:: Work required ::
Looking through the listing that follows, count every line with the string "SBUF" and state the number alone.

:: Excerpted records ::

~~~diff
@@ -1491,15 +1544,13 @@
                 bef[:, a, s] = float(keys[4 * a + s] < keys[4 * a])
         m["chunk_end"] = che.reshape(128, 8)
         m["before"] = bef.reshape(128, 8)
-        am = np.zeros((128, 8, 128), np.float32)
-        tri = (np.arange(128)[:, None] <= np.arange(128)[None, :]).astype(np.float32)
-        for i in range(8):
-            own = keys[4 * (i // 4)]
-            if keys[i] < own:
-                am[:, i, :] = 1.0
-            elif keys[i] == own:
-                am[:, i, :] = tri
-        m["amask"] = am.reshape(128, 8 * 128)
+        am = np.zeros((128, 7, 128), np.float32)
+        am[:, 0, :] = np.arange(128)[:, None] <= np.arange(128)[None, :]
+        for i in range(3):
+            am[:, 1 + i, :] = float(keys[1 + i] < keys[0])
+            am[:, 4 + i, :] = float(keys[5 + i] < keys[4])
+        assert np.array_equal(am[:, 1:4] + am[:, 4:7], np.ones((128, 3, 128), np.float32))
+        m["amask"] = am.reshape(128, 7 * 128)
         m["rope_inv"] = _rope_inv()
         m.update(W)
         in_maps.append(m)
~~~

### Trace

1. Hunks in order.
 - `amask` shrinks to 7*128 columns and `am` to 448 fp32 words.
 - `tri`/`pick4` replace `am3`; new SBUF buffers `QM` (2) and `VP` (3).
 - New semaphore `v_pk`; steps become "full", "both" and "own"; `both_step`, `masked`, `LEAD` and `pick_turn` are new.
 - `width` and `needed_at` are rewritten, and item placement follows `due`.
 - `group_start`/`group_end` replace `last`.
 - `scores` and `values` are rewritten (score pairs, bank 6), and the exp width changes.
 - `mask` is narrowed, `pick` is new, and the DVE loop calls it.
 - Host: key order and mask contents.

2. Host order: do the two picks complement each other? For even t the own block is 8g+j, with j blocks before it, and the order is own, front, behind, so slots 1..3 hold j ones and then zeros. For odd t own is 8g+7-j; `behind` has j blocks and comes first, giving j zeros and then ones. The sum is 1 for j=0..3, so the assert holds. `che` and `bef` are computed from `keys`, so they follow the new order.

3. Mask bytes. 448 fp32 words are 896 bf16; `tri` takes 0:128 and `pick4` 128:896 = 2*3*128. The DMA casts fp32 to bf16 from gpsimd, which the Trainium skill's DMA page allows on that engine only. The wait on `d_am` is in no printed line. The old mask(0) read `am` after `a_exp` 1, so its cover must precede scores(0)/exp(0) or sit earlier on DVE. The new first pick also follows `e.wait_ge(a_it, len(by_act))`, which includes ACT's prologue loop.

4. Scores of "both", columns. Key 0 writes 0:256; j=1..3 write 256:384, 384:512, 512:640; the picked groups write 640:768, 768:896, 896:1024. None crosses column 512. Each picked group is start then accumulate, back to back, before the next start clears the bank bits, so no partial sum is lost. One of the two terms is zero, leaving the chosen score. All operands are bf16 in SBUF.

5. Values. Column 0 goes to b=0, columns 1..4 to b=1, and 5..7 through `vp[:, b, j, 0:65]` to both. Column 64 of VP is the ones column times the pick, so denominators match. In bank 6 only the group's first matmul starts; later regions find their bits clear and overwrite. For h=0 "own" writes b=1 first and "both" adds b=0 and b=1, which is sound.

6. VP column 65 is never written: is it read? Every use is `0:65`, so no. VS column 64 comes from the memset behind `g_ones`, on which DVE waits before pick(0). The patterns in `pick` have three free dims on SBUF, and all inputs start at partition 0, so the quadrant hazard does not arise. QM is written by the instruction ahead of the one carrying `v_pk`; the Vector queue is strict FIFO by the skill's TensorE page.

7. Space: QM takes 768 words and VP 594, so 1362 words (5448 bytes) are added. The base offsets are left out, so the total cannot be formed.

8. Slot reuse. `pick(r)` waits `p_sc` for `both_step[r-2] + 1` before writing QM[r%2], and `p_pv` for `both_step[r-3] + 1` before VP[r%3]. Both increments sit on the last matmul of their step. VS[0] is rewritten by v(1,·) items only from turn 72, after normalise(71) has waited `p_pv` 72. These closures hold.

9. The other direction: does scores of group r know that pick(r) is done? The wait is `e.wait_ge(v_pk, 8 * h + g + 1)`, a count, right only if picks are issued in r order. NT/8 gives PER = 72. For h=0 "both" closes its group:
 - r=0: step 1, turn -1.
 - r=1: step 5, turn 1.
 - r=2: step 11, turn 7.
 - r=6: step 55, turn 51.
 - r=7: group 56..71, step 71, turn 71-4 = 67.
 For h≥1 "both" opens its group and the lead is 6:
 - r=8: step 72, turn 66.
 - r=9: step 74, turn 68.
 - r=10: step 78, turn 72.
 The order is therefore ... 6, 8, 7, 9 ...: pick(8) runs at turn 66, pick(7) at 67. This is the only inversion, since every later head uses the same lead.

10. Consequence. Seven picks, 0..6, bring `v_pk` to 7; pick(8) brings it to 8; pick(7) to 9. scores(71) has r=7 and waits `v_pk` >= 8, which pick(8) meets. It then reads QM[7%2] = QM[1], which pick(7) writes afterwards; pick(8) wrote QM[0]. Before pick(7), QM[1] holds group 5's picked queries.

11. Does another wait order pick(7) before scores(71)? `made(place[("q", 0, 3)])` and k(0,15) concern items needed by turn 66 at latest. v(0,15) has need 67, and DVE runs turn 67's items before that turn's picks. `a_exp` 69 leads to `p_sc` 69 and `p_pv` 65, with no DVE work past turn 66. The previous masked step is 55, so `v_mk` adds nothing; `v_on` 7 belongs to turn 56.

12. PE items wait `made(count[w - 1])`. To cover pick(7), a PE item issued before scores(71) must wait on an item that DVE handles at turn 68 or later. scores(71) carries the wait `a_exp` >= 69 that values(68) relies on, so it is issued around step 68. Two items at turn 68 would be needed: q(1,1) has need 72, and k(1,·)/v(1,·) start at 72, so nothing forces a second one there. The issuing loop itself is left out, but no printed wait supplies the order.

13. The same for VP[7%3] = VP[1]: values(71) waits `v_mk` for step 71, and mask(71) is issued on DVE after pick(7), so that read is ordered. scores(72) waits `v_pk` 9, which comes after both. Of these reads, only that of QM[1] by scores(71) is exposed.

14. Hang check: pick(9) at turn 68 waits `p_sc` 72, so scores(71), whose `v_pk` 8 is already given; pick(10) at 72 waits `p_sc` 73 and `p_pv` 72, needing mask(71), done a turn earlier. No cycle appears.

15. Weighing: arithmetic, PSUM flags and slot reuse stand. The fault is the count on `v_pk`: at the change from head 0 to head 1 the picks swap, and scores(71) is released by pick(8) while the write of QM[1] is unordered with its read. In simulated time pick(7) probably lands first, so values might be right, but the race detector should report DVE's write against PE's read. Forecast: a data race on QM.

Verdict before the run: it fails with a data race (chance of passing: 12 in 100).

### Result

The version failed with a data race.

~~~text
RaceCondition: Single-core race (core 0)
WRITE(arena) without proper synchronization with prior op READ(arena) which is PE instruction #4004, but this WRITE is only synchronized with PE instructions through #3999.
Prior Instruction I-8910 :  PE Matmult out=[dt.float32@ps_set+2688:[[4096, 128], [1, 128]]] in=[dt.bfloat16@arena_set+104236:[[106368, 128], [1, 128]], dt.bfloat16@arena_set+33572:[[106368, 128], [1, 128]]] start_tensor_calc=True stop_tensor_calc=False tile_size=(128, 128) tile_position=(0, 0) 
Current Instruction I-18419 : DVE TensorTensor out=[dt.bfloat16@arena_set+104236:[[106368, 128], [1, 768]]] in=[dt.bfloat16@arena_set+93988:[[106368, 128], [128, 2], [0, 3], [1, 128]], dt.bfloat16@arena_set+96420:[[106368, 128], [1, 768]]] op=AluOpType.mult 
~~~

:: Reply ::
3